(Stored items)
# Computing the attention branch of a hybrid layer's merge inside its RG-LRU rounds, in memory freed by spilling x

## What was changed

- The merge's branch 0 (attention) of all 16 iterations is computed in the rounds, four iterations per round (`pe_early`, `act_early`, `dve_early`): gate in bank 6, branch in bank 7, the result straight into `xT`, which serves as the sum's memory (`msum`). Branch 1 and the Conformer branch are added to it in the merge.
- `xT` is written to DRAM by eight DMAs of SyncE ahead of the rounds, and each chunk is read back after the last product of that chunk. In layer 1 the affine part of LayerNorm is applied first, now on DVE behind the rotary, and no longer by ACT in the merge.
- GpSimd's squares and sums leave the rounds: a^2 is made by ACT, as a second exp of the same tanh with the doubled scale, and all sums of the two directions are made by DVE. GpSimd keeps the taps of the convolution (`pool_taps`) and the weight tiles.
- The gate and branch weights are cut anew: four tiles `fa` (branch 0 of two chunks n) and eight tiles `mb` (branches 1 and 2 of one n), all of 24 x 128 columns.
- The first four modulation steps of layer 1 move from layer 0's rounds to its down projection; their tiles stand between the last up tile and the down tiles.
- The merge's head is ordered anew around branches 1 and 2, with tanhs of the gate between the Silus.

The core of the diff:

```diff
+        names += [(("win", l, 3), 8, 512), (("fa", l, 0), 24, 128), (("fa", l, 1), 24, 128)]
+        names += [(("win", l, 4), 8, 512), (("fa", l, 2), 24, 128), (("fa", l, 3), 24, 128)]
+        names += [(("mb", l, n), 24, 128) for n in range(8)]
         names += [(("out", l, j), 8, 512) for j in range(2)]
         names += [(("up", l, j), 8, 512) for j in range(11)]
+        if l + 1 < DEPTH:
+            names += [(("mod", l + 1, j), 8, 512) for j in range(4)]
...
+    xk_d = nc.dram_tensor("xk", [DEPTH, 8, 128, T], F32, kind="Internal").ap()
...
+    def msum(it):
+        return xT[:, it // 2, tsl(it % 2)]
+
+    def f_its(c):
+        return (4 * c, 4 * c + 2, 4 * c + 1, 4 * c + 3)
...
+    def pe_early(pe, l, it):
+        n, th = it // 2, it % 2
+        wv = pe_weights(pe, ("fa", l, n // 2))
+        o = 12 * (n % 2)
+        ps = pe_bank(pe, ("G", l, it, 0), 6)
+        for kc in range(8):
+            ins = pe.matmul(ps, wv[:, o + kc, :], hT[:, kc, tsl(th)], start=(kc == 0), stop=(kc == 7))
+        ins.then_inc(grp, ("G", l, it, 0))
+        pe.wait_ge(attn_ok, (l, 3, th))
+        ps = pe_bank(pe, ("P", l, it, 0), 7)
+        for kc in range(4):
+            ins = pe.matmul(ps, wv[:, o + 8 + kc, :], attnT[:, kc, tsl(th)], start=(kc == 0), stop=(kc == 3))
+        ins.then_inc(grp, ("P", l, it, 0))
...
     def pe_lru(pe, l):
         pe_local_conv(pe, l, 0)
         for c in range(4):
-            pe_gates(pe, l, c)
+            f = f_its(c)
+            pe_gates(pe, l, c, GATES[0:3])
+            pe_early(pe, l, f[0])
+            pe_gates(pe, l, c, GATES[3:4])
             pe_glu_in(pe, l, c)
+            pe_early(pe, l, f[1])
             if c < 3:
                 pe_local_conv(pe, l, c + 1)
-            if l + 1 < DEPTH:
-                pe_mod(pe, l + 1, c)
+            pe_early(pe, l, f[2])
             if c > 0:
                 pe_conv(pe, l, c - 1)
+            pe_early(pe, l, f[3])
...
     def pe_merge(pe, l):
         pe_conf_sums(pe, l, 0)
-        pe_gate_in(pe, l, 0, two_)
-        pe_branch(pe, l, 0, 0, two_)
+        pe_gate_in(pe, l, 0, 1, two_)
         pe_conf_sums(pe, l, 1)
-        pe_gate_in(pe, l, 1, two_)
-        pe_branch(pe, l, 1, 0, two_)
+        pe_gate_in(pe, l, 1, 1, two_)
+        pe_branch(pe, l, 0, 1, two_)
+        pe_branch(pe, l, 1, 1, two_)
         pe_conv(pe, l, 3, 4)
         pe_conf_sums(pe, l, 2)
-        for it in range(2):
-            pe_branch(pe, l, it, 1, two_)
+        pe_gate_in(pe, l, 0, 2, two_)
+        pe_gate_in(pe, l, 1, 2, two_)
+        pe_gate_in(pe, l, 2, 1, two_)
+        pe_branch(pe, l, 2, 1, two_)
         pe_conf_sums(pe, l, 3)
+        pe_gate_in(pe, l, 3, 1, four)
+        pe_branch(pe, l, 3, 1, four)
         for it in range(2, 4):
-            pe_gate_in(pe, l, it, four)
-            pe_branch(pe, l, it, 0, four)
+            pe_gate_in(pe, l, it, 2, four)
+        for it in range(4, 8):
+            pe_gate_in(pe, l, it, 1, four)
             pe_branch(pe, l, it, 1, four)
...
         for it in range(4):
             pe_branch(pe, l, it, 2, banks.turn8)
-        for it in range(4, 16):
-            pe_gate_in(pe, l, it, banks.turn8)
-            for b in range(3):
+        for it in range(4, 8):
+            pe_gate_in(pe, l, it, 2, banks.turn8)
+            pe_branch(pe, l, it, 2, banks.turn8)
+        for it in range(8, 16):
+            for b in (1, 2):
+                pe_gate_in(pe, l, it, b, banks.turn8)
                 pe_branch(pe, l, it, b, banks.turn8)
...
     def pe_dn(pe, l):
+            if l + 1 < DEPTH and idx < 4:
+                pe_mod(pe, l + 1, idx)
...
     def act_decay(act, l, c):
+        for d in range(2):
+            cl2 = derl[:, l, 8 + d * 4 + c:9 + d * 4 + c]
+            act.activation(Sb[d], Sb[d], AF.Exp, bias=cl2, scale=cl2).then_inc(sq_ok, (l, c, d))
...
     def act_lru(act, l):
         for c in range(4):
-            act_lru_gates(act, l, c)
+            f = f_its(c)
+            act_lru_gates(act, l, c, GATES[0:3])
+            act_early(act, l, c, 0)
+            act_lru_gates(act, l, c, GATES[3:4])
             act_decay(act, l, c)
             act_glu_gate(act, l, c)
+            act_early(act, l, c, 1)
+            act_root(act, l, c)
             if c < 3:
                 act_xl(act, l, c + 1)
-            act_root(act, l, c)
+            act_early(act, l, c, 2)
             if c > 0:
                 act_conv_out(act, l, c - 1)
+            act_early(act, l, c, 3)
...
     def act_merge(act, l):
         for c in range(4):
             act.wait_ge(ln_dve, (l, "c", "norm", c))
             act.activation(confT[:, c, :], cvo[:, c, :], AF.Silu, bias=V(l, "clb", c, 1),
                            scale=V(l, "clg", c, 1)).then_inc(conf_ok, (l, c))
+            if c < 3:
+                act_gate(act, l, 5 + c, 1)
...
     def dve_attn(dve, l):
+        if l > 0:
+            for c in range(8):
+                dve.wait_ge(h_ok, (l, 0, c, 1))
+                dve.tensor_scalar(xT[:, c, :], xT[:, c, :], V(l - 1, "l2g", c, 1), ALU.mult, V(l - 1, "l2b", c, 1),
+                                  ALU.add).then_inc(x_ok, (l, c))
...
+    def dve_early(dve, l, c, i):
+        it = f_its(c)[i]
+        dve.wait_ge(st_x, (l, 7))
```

Brief: Please give a count of the lines in the records where the word "start" occurs, with nothing besides it.

Response area: 2